• **Work instruction**: Go line by line through the records and tally those that include "source". Respond with the tally only.

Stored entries
------------------------------------------------------------------------
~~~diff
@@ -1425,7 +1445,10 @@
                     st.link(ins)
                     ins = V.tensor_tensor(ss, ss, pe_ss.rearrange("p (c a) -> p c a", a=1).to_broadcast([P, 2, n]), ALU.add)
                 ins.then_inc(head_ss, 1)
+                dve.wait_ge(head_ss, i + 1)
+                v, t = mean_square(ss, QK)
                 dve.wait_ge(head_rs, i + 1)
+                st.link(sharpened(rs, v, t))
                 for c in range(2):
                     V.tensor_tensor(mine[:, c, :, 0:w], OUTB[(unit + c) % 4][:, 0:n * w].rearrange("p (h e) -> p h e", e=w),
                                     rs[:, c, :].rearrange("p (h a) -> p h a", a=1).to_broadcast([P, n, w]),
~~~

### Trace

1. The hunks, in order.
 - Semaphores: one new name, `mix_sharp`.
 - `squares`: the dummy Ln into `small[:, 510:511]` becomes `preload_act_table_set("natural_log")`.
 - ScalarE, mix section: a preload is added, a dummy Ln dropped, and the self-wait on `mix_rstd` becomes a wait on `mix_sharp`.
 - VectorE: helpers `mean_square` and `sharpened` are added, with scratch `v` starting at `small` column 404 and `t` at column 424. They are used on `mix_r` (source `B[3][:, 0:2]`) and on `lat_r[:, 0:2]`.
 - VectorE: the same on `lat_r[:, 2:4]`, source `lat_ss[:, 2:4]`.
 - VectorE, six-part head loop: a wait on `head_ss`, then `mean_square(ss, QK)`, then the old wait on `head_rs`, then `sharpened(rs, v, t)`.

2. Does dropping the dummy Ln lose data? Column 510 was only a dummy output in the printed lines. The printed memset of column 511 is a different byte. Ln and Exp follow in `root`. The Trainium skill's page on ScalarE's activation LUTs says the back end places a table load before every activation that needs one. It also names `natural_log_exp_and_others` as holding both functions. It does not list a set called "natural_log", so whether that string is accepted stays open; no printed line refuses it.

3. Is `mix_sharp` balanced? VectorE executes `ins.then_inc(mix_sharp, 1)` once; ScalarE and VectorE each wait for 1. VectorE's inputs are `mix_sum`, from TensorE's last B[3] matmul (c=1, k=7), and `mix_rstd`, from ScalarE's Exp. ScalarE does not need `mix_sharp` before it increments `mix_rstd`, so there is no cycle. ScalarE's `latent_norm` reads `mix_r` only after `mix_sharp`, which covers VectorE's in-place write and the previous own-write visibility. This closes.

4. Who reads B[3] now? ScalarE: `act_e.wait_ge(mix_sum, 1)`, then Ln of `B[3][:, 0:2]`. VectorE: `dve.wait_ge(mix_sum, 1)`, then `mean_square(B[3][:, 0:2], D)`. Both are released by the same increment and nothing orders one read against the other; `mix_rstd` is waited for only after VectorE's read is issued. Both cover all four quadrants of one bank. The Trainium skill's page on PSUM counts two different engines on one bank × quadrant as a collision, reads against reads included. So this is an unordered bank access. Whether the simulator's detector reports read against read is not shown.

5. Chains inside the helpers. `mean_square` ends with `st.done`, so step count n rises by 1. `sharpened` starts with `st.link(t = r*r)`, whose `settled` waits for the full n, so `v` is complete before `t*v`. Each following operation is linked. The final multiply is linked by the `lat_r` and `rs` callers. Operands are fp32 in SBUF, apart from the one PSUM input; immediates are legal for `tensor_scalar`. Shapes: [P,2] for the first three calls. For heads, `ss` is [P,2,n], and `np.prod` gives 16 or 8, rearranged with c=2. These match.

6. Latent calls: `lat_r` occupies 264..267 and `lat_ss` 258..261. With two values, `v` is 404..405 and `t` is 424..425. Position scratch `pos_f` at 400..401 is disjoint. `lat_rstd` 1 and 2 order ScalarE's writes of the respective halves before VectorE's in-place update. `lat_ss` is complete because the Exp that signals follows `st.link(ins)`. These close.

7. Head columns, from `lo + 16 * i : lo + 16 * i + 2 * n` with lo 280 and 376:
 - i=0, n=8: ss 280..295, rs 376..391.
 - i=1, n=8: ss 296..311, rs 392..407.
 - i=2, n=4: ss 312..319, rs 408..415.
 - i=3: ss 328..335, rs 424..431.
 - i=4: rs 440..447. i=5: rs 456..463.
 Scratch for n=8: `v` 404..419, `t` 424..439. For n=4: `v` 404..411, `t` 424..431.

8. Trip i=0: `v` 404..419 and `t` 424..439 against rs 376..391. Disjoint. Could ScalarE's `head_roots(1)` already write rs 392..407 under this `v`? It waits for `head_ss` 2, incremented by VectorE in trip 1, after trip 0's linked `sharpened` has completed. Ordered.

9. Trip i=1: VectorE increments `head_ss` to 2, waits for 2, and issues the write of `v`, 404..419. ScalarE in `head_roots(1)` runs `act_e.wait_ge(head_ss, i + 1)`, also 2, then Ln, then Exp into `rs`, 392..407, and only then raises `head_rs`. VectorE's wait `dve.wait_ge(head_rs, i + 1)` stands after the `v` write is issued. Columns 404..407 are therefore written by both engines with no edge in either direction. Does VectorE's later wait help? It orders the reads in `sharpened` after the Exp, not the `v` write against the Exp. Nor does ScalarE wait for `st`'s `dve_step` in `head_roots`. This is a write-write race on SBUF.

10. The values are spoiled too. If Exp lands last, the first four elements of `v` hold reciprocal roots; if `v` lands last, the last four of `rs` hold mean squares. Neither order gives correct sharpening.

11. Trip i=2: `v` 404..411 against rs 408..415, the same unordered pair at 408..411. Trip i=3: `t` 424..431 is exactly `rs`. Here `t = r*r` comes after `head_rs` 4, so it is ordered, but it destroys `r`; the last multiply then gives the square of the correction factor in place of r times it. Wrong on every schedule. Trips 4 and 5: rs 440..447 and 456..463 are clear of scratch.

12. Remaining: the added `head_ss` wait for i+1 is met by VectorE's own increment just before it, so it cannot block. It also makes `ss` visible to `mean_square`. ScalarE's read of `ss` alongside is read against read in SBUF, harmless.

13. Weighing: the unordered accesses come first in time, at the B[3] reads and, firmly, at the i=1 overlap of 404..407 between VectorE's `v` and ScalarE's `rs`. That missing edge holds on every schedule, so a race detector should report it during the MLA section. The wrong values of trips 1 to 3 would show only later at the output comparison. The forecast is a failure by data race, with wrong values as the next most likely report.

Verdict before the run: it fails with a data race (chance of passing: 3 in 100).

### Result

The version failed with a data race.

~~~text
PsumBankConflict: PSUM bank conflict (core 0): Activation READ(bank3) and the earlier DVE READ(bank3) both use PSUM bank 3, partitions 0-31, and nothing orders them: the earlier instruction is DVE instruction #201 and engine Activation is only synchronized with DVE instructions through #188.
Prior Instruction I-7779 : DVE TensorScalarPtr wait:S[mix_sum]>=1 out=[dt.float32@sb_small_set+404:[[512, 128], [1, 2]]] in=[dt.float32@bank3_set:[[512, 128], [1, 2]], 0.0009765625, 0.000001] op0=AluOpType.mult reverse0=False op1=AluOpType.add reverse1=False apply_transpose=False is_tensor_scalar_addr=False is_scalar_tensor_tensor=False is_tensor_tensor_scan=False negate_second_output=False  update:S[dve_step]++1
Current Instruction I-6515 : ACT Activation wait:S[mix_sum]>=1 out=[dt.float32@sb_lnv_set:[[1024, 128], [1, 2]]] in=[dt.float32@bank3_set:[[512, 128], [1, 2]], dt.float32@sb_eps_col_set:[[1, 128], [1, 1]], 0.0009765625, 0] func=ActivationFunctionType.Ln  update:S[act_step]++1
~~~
------------------------------------------------------------------------
• **Solution below**: 2